* About this exercise *
Search the data for the string "warm" and copy each line in which it appears.

* Extracted data *
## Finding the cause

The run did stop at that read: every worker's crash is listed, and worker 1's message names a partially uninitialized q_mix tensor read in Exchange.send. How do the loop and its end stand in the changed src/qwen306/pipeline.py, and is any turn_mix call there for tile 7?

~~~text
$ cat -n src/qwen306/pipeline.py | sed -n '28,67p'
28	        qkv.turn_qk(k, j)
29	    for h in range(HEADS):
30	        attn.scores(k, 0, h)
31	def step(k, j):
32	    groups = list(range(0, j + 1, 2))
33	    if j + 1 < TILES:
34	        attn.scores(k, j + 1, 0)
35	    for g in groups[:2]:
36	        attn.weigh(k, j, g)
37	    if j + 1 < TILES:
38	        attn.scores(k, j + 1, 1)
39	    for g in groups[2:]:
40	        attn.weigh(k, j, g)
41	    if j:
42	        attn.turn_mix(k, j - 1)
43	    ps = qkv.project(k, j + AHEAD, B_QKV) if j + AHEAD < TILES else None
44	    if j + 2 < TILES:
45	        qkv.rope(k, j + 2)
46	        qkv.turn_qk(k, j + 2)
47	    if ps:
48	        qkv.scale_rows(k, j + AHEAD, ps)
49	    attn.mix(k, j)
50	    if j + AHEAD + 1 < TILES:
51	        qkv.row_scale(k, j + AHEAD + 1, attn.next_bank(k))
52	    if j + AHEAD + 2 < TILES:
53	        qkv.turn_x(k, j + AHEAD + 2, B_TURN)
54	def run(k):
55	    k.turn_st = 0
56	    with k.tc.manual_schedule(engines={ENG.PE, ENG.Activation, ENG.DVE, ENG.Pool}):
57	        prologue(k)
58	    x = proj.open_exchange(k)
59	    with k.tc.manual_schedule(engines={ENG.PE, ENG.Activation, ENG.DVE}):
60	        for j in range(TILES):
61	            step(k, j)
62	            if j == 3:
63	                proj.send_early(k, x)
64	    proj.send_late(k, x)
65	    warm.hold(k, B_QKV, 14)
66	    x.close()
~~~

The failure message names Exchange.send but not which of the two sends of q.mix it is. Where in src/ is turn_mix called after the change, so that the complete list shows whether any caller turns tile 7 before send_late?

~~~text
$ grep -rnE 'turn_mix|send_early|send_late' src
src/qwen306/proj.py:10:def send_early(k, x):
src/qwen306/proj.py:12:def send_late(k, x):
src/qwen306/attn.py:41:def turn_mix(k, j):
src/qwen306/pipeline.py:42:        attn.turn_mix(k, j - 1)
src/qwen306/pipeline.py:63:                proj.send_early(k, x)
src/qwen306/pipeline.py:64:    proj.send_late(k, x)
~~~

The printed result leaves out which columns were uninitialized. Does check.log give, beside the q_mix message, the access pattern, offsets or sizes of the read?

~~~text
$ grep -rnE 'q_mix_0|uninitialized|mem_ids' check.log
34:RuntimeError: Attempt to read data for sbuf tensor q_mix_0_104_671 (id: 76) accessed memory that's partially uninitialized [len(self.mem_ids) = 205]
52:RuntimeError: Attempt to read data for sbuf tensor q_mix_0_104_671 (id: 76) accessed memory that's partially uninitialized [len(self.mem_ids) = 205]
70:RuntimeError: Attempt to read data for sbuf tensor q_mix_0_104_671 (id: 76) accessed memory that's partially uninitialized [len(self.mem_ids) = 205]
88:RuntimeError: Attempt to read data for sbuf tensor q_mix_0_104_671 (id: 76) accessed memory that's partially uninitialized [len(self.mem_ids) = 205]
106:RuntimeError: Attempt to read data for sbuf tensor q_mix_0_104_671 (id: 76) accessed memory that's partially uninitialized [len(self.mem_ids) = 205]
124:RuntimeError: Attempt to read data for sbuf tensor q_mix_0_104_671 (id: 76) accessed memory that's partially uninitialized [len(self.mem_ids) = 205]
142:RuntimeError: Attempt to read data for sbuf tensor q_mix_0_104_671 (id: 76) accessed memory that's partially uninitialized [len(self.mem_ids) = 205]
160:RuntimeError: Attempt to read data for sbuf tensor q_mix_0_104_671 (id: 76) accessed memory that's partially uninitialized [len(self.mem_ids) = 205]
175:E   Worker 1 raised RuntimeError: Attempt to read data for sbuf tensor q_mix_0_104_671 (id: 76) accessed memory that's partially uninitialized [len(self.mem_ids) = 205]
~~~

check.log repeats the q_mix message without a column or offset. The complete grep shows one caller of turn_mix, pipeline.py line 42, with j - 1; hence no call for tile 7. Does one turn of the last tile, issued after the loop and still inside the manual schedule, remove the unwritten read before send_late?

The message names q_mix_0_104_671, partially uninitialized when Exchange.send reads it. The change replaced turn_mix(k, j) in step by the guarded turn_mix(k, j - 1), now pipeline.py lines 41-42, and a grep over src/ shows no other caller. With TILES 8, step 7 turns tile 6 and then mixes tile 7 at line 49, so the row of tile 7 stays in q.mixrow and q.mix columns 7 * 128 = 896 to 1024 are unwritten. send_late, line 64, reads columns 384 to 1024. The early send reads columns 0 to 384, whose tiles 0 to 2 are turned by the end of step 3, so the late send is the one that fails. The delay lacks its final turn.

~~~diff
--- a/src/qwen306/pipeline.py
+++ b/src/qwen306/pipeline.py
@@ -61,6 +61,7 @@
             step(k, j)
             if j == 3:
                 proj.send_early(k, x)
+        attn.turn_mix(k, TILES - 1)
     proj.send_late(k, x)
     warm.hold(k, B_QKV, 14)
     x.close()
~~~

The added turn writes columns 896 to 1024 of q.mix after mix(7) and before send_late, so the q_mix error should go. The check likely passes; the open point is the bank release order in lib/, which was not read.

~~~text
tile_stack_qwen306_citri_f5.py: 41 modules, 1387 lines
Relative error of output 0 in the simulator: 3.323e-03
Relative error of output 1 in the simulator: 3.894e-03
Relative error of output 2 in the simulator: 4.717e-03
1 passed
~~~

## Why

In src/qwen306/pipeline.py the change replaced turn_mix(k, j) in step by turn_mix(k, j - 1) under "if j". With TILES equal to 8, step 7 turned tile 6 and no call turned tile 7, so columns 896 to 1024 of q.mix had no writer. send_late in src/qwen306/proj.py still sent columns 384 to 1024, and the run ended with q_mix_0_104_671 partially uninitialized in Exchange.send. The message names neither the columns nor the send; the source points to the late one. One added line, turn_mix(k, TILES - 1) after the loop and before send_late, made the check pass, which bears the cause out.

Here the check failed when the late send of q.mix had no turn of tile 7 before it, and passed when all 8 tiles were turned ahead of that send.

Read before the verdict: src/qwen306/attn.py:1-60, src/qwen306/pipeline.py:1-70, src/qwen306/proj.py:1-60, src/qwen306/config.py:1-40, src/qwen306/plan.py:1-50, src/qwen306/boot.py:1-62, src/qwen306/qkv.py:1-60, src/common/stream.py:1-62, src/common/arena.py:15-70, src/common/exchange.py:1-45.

* Response *
65	    warm.hold(k, B_QKV, 14)
     warm.hold(k, B_QKV, 14)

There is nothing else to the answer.